== RECORDED INFORMATION ==
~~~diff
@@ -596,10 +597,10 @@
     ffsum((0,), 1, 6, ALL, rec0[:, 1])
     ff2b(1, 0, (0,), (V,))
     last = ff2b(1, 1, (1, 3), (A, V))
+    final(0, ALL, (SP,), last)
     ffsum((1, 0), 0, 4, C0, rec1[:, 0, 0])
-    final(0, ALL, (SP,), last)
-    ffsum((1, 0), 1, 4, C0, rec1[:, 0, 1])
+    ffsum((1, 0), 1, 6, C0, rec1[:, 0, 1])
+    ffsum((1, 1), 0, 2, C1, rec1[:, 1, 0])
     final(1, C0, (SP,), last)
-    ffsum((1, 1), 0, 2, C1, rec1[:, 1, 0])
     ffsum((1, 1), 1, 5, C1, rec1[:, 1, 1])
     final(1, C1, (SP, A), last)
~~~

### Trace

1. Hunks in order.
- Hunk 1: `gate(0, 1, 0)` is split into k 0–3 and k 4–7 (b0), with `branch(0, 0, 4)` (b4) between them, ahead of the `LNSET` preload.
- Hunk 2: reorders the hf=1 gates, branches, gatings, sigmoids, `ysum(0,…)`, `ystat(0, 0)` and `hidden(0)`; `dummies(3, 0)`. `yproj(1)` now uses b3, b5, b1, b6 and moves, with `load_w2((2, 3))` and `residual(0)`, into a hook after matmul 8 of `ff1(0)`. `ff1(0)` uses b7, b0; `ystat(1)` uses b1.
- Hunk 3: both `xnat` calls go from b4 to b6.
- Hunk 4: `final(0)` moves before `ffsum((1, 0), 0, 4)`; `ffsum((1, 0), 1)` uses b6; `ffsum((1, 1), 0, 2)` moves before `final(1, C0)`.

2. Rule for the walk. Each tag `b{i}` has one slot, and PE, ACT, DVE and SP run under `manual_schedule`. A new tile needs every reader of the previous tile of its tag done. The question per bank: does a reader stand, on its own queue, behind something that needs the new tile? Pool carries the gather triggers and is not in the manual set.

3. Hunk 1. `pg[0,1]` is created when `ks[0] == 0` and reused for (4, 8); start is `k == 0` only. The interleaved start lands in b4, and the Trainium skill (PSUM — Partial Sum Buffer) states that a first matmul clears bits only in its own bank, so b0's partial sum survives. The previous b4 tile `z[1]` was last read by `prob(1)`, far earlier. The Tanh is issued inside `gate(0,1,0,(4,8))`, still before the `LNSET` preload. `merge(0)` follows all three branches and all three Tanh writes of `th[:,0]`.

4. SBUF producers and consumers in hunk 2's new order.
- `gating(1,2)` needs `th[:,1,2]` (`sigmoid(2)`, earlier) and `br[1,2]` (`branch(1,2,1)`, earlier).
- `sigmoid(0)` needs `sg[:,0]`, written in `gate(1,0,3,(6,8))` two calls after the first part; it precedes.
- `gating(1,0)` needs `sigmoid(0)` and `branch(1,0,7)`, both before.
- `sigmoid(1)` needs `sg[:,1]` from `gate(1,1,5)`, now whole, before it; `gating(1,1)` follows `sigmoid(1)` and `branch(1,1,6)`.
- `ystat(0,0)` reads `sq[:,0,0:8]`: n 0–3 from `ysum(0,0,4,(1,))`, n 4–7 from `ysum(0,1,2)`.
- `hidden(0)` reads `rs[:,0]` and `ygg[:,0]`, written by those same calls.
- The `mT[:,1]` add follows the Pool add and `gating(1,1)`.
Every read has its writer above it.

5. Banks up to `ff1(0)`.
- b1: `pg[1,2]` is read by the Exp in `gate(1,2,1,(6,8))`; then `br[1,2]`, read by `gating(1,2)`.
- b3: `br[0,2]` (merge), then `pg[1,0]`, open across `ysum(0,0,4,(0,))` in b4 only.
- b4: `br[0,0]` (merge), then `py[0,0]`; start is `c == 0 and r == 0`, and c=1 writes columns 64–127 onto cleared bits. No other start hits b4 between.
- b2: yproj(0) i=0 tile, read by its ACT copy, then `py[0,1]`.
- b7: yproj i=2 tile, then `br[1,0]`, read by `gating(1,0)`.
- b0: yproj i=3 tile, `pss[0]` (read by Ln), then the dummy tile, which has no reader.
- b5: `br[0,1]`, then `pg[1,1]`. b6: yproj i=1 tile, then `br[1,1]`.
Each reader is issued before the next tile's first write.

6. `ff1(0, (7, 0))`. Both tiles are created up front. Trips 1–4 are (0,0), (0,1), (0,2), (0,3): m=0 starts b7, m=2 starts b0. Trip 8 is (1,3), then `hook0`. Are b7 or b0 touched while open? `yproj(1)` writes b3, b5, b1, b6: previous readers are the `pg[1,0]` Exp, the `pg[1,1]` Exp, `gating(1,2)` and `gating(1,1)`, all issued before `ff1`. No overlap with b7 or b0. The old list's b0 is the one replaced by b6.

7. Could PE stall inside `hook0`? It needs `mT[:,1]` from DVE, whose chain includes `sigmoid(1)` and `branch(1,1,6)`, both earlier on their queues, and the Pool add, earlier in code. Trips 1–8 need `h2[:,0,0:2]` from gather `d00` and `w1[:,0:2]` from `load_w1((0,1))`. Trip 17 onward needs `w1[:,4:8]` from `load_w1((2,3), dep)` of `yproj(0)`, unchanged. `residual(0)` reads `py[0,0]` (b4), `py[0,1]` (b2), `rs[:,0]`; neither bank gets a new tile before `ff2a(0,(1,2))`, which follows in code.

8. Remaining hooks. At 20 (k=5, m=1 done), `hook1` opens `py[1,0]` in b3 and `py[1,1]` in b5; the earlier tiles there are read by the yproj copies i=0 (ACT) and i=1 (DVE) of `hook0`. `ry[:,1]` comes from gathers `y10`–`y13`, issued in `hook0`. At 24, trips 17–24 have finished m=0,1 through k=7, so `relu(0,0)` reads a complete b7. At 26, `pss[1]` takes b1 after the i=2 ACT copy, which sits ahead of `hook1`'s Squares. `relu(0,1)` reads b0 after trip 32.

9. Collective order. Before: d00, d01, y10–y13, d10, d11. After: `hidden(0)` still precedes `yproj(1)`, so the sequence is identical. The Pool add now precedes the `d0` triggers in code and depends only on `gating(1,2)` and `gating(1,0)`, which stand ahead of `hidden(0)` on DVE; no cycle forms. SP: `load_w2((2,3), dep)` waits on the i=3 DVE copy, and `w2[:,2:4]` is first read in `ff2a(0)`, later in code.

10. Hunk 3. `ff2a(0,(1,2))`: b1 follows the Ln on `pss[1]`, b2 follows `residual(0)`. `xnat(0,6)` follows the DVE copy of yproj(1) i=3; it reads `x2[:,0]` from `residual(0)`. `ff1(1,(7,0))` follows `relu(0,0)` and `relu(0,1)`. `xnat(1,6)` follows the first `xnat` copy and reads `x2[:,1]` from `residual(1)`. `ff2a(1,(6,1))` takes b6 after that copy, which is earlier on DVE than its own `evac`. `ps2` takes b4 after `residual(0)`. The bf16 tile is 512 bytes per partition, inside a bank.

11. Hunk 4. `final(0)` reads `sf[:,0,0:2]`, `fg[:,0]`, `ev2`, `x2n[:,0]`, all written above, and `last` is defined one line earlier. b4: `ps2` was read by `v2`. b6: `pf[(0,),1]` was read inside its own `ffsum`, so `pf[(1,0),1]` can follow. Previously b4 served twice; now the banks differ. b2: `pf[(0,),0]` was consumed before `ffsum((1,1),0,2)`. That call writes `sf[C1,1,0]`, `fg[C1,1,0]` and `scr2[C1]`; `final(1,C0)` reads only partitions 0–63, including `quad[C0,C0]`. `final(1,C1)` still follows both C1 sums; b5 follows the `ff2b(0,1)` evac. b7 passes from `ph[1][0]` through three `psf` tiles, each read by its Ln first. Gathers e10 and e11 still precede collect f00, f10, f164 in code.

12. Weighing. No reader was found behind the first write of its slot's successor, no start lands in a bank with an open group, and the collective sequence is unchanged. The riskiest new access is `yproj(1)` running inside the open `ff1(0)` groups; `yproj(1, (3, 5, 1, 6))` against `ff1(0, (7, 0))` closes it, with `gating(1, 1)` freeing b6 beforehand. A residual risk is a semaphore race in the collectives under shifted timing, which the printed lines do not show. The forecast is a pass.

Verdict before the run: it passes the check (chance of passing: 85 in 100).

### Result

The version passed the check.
===
== PROBLEM REQUIREMENTS ==
Of all the entries above, repeat only the lines from the line that has "hits b4 between." to the line that has "replaced by b6.", both lines included, exactly.

== FINISHED TASK ==
- b4: `br[0,0]` (merge), then `py[0,0]`; start is `c == 0 and r == 0`, and c=1 writes columns 64–127 onto cleared bits. No other start hits b4 between.
- b2: yproj(0) i=0 tile, read by its ACT copy, then `py[0,1]`.
- b7: yproj i=2 tile, then `br[1,0]`, read by `gating(1,0)`.
- b0: yproj i=3 tile, `pss[0]` (read by Ln), then the dummy tile, which has no reader.
- b5: `br[0,1]`, then `pg[1,1]`. b6: yproj i=1 tile, then `br[1,1]`.
Each reader is issued before the next tile's first write.

6. `ff1(0, (7, 0))`. Both tiles are created up front. Trips 1–4 are (0,0), (0,1), (0,2), (0,3): m=0 starts b7, m=2 starts b0. Trip 8 is (1,3), then `hook0`. Are b7 or b0 touched while open? `yproj(1)` writes b3, b5, b1, b6: previous readers are the `pg[1,0]` Exp, the `pg[1,1]` Exp, `gating(1,2)` and `gating(1,1)`, all issued before `ff1`. No overlap with b7 or b0. The old list's b0 is the one replaced by b6.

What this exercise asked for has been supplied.